## Exercise
From the data underneath, reproduce exactly the stretch that begins at the line with "sq = sq_tile()" and ends after the line with "add must read.".

(Record extracts Opens)

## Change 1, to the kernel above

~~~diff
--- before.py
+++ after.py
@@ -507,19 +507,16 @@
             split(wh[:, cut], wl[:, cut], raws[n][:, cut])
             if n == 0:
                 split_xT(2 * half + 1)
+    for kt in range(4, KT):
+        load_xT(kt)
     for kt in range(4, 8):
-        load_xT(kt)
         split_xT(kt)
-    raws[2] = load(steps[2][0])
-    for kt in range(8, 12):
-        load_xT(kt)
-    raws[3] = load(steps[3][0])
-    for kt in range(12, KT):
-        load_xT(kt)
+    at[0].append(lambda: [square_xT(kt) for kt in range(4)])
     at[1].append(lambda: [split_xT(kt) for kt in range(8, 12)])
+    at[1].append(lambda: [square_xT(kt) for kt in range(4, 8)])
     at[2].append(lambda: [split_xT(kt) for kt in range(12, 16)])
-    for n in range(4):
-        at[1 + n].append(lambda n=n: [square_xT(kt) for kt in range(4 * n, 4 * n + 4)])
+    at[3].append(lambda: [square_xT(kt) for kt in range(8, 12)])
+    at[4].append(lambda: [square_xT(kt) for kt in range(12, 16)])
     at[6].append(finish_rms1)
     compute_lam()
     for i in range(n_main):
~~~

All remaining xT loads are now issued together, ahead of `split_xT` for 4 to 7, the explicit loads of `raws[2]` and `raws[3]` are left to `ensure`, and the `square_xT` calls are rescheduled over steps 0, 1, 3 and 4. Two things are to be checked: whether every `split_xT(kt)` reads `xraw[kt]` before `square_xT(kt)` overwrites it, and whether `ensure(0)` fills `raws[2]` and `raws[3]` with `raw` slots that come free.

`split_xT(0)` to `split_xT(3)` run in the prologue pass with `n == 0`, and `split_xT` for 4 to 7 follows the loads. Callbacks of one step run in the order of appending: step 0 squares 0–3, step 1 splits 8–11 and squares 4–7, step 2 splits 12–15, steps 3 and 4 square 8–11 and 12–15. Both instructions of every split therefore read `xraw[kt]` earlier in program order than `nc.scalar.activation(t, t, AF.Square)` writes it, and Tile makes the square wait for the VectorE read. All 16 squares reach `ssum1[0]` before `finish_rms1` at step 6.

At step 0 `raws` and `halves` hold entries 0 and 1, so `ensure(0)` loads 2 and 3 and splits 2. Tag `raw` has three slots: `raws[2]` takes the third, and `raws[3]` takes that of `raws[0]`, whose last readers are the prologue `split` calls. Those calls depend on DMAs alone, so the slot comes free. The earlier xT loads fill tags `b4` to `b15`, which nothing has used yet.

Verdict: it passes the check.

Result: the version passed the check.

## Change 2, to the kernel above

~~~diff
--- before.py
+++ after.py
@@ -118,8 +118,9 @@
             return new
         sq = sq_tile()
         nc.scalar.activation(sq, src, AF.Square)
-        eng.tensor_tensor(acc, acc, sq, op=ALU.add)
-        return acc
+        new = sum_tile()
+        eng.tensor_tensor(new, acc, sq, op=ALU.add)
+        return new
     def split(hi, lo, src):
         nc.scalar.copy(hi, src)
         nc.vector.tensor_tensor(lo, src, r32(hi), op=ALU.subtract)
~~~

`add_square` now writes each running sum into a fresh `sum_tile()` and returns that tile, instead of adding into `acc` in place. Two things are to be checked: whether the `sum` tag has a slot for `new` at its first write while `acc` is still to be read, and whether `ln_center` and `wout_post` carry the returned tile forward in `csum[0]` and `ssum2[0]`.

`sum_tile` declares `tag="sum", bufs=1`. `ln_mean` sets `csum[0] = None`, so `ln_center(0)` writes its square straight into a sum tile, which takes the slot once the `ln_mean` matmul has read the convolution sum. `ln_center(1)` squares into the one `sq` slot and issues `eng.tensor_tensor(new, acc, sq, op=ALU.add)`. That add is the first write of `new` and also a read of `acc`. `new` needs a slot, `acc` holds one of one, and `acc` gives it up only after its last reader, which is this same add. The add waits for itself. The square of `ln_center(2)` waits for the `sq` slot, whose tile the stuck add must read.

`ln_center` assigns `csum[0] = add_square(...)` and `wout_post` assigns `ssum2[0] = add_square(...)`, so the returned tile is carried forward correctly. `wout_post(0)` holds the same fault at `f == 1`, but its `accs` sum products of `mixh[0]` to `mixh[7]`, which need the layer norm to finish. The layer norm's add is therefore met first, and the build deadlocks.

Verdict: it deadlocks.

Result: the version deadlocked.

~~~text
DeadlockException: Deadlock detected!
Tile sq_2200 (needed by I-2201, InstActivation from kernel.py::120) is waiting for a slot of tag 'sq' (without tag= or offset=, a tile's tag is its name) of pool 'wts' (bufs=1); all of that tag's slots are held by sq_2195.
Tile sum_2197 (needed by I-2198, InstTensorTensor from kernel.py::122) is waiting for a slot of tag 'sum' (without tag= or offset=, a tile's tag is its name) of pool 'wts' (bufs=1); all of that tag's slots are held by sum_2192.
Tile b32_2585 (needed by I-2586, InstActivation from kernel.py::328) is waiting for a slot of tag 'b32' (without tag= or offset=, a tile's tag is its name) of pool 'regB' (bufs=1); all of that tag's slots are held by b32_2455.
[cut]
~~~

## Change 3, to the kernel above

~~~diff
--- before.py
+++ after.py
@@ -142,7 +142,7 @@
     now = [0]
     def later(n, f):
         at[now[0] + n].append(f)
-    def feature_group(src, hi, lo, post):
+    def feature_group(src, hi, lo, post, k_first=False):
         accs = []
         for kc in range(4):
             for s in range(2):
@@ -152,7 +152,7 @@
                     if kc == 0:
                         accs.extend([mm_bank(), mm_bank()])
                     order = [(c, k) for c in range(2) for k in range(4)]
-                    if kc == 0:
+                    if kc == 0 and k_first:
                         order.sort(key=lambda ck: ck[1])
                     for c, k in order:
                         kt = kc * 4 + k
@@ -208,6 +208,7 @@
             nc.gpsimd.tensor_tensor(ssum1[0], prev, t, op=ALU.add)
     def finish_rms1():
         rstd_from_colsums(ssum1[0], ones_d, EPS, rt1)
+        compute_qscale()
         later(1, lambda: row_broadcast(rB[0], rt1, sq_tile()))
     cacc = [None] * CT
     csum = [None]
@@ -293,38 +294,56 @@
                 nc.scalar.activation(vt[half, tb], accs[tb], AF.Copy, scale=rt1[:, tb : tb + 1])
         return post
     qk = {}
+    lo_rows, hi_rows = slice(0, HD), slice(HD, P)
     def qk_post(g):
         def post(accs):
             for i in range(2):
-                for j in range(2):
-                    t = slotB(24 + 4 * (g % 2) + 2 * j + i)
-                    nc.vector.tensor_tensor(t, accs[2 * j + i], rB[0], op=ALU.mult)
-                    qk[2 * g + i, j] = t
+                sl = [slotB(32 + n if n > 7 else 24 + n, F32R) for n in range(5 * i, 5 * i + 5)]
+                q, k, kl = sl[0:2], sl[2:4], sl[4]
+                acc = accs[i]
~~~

(Record extracts Closes)
(Record extracts Opens)

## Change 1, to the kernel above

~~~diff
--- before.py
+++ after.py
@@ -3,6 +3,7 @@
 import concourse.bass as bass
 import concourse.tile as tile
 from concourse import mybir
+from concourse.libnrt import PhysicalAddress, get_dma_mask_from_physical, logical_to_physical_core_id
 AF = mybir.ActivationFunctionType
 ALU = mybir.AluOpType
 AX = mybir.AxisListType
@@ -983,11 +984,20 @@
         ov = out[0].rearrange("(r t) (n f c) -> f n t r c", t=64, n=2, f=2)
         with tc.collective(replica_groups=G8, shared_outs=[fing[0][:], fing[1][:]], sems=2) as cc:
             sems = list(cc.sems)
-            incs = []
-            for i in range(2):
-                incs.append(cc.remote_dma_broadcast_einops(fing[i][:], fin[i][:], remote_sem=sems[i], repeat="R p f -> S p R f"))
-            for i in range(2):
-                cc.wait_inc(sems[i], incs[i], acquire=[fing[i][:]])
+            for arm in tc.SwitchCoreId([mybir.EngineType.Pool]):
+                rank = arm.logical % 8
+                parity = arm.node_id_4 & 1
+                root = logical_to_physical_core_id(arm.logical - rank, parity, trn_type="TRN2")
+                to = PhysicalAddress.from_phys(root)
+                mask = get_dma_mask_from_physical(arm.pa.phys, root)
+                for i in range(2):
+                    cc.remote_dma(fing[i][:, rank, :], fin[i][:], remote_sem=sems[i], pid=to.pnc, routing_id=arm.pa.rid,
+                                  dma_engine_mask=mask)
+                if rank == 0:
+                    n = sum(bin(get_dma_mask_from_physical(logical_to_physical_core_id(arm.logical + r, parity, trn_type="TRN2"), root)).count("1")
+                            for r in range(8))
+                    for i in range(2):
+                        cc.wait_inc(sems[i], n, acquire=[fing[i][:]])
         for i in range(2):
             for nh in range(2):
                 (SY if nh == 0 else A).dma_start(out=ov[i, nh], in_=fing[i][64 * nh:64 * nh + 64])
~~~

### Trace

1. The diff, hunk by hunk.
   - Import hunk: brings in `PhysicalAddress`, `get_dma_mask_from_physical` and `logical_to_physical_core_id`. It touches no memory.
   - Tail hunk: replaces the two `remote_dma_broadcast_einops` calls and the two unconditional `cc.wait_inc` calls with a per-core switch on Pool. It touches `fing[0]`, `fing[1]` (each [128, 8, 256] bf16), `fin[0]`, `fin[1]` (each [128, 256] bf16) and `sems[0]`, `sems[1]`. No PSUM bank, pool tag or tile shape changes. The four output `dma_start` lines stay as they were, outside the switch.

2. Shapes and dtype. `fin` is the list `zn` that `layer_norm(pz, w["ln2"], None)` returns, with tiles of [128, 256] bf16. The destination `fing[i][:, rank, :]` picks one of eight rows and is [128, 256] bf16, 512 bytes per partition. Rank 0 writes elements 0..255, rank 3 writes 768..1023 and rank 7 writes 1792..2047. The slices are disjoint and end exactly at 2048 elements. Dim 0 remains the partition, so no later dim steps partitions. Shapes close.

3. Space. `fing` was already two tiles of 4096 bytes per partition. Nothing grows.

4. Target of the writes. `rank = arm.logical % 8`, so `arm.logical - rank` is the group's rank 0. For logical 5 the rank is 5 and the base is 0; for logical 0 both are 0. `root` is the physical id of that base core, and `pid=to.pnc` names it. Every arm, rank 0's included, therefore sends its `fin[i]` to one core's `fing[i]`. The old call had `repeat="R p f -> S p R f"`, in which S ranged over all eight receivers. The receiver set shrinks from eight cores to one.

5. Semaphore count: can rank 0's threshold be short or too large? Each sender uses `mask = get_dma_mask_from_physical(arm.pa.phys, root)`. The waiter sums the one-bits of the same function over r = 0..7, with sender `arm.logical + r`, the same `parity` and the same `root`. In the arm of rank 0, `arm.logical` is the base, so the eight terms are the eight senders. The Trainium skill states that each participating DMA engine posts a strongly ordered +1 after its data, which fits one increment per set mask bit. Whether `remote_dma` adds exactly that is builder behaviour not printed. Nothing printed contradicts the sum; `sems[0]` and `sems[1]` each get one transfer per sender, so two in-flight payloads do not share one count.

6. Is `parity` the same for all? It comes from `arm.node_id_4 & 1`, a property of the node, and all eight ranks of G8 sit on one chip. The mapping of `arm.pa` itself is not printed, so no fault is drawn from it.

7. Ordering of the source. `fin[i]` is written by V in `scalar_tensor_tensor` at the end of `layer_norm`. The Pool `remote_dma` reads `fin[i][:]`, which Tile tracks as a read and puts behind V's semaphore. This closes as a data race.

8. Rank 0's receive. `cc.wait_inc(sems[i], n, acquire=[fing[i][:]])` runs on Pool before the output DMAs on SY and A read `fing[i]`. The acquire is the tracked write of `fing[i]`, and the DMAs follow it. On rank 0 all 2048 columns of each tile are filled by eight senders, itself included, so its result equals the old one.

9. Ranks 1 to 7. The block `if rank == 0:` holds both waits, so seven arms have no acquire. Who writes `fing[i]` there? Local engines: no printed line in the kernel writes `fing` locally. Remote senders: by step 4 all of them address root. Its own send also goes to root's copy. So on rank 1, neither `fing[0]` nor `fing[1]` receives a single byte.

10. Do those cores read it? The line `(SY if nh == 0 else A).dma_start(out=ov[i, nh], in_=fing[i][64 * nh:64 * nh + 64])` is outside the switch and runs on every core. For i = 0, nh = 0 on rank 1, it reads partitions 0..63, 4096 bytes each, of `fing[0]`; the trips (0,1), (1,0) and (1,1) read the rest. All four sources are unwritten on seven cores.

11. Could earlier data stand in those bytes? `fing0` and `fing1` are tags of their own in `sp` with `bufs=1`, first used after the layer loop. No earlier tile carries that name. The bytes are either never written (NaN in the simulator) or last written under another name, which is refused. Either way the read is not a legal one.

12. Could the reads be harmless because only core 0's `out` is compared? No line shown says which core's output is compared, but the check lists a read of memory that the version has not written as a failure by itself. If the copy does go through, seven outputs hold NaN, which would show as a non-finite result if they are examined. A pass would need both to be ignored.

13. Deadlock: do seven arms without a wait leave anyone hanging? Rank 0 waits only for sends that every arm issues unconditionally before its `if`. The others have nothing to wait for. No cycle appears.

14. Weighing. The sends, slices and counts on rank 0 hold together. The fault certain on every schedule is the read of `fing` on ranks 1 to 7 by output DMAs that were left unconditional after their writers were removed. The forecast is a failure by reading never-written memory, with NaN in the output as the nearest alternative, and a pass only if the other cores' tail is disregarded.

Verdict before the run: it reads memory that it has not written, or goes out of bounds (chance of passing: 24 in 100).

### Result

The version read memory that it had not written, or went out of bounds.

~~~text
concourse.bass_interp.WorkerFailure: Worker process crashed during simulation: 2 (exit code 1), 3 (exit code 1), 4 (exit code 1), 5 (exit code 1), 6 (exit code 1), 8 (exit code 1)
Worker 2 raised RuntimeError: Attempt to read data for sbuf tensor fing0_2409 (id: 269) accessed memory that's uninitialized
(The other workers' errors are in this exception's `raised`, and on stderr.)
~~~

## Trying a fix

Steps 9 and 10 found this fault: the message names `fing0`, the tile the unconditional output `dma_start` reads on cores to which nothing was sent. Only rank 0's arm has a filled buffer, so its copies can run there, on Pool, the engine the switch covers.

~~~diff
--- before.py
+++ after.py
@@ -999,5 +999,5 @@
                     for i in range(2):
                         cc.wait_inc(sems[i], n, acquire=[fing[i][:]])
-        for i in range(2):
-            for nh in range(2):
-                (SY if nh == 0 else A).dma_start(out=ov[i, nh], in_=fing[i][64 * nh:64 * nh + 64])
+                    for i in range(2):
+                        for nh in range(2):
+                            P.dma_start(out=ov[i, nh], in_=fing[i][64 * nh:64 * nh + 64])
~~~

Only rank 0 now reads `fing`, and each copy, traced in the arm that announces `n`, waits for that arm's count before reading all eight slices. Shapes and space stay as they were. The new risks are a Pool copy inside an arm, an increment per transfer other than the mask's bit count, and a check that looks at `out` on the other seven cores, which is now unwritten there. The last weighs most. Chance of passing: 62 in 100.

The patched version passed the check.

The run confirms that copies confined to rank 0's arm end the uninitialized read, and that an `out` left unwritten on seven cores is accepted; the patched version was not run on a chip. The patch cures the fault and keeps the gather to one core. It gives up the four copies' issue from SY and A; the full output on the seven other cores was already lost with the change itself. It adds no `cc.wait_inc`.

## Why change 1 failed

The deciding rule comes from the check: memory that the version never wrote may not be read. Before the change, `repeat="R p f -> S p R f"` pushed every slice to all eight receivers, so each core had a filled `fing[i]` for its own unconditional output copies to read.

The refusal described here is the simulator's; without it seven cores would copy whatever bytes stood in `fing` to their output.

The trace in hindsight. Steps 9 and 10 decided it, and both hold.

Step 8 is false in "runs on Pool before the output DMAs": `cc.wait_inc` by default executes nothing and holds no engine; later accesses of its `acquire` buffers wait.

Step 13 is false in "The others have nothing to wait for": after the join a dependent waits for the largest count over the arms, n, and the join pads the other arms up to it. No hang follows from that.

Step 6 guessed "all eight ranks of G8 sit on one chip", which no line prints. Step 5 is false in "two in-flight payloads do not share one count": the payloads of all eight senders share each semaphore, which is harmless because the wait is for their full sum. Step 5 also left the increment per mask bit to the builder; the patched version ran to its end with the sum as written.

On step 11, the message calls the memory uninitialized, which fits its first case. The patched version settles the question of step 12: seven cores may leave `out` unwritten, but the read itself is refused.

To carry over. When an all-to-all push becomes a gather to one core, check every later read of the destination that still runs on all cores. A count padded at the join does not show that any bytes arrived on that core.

(Record extracts Closes)
(Record extracts Opens)

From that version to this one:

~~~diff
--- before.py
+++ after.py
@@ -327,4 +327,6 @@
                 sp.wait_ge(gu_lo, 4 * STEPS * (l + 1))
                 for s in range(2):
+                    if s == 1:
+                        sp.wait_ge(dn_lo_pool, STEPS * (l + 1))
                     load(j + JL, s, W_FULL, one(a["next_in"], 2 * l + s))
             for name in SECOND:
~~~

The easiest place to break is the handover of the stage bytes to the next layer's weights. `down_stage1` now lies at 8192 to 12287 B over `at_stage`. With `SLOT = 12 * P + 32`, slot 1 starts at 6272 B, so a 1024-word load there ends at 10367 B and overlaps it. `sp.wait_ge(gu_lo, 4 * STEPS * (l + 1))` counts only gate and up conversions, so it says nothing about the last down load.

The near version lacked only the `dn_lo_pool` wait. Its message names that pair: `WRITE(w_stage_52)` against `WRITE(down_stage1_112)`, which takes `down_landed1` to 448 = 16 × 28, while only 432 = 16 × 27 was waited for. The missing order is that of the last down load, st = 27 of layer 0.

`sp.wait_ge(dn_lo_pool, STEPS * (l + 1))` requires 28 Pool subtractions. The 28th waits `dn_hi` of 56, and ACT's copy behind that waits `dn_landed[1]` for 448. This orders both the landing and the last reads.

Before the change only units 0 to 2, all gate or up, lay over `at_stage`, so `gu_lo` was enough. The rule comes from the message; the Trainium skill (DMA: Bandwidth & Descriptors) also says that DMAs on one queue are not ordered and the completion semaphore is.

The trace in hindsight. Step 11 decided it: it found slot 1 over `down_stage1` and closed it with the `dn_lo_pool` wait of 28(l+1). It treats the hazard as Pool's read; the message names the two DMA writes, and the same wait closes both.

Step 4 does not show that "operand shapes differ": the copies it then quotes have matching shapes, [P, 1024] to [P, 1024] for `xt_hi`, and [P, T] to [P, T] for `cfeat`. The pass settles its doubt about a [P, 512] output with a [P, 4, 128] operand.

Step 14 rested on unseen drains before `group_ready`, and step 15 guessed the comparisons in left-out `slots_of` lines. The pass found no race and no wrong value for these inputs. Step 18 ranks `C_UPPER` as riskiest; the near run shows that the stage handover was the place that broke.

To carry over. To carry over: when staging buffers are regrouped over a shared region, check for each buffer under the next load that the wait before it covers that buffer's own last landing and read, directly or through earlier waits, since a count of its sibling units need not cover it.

(Record extracts Closes)

## Reply to the exercise
         sq = sq_tile()
         nc.scalar.activation(sq, src, AF.Square)
-        eng.tensor_tensor(acc, acc, sq, op=ALU.add)
-        return acc
+        new = sum_tile()
+        eng.tensor_tensor(new, acc, sq, op=ALU.add)
+        return new
     def split(hi, lo, src):
         nc.scalar.copy(hi, src)
         nc.vector.tensor_tensor(lo, src, r32(hi), op=ALU.subtract)
~~~

`add_square` now writes each running sum into a fresh `sum_tile()` and returns that tile, instead of adding into `acc` in place. Two things are to be checked: whether the `sum` tag has a slot for `new` at its first write while `acc` is still to be read, and whether `ln_center` and `wout_post` carry the returned tile forward in `csum[0]` and `ssum2[0]`.

`sum_tile` declares `tag="sum", bufs=1`. `ln_mean` sets `csum[0] = None`, so `ln_center(0)` writes its square straight into a sum tile, which takes the slot once the `ln_mean` matmul has read the convolution sum. `ln_center(1)` squares into the one `sq` slot and issues `eng.tensor_tensor(new, acc, sq, op=ALU.add)`. That add is the first write of `new` and also a read of `acc`. `new` needs a slot, `acc` holds one of one, and `acc` gives it up only after its last reader, which is this same add. The add waits for itself. The square of `ln_center(2)` waits for the `sq` slot, whose tile the stuck add must read.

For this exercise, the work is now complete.